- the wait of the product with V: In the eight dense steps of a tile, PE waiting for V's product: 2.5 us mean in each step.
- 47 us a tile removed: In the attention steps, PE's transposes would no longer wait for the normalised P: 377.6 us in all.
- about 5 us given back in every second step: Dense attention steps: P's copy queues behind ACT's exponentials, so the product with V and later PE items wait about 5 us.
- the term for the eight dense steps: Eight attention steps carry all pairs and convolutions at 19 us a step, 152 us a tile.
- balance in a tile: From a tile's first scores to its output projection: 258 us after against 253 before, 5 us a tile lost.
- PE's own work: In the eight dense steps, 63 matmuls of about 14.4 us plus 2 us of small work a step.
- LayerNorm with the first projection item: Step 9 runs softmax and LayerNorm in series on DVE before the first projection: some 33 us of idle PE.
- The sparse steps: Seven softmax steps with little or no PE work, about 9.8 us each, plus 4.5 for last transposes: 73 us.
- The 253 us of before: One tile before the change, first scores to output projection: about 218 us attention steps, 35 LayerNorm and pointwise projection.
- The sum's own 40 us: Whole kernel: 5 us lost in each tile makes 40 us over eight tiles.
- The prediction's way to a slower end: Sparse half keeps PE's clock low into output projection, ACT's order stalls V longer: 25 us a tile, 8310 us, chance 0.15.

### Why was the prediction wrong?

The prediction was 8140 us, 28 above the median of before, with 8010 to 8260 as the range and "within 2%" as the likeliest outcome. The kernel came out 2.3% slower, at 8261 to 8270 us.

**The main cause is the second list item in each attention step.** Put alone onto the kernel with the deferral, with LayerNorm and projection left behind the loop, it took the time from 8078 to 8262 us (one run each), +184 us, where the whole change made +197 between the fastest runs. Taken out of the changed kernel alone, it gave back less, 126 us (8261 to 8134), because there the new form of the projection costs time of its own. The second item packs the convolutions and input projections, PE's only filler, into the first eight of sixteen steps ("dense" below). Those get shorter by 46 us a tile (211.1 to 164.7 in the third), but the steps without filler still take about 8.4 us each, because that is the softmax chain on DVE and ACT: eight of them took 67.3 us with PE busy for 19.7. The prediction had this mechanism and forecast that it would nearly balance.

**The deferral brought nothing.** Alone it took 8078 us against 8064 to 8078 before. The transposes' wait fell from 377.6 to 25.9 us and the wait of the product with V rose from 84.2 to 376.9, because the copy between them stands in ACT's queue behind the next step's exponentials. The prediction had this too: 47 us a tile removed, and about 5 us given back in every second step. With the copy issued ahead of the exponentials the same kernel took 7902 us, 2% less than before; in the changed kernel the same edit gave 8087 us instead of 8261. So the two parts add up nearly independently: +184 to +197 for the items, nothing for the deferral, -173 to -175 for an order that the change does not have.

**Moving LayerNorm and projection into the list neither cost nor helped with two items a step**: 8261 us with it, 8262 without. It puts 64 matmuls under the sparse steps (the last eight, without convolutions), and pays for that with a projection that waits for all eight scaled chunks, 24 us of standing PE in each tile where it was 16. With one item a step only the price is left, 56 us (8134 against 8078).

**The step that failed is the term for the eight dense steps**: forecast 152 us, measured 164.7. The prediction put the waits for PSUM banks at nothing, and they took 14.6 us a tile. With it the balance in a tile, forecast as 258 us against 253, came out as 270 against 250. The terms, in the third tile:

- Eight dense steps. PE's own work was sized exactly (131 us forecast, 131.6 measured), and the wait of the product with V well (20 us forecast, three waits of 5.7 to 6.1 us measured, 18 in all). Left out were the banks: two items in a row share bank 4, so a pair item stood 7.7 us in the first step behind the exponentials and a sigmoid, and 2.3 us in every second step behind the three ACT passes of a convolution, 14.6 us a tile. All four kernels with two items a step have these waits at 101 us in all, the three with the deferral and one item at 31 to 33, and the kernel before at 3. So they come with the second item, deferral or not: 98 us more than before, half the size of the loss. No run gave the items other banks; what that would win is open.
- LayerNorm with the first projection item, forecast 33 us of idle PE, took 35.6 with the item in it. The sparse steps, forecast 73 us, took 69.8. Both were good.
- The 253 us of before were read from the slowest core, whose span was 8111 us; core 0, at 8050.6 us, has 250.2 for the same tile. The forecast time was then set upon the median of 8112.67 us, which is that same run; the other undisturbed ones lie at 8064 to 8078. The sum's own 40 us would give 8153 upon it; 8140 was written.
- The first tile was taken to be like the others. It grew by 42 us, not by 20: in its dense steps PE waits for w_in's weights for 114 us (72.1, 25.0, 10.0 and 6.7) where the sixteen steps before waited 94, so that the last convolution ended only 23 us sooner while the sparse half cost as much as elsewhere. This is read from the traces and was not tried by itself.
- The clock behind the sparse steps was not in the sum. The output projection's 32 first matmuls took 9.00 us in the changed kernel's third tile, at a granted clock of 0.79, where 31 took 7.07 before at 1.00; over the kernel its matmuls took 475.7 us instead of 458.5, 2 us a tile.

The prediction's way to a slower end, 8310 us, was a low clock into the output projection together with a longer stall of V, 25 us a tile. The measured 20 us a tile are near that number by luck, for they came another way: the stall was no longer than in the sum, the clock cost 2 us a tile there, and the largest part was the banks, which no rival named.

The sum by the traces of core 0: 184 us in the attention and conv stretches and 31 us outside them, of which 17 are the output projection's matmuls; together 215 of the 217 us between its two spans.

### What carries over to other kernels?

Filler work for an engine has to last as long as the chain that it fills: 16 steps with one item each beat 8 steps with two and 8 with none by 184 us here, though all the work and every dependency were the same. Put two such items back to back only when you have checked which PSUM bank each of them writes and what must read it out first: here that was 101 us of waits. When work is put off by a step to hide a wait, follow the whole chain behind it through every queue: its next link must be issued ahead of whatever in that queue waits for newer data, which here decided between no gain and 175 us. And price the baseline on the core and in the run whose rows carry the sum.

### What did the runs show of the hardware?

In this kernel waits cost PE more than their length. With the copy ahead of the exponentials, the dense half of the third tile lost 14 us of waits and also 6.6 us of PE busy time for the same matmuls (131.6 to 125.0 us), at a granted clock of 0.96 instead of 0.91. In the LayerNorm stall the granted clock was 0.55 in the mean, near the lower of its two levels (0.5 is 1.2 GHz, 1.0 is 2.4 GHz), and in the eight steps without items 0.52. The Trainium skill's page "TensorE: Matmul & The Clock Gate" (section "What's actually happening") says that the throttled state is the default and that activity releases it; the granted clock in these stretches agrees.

===============

Gather all lines of the records that include the word "attention".

## [YOUR RESPONSE]
- 47 us a tile removed: In the attention steps, PE's transposes would no longer wait for the normalised P: 377.6 us in all.
- about 5 us given back in every second step: Dense attention steps: P's copy queues behind ACT's exponentials, so the product with V and later PE items wait about 5 us.
- the term for the eight dense steps: Eight attention steps carry all pairs and convolutions at 19 us a step, 152 us a tile.
- The 253 us of before: One tile before the change, first scores to output projection: about 218 us attention steps, 35 LayerNorm and pointwise projection.
**The main cause is the second list item in each attention step.** Put alone onto the kernel with the deferral, with LayerNorm and projection left behind the loop, it took the time from 8078 to 8262 us (one run each), +184 us, where the whole change made +197 between the fastest runs. Taken out of the changed kernel alone, it gave back less, 126 us (8261 to 8134), because there the new form of the projection costs time of its own. The second item packs the convolutions and input projections, PE's only filler, into the first eight of sixteen steps ("dense" below). Those get shorter by 46 us a tile (211.1 to 164.7 in the third), but the steps without filler still take about 8.4 us each, because that is the softmax chain on DVE and ACT: eight of them took 67.3 us with PE busy for 19.7. The prediction had this mechanism and forecast that it would nearly balance.
The sum by the traces of core 0: 184 us in the attention and conv stretches and 31 us outside them, of which 17 are the output projection's matmuls; together 215 of the 217 us between its two spans.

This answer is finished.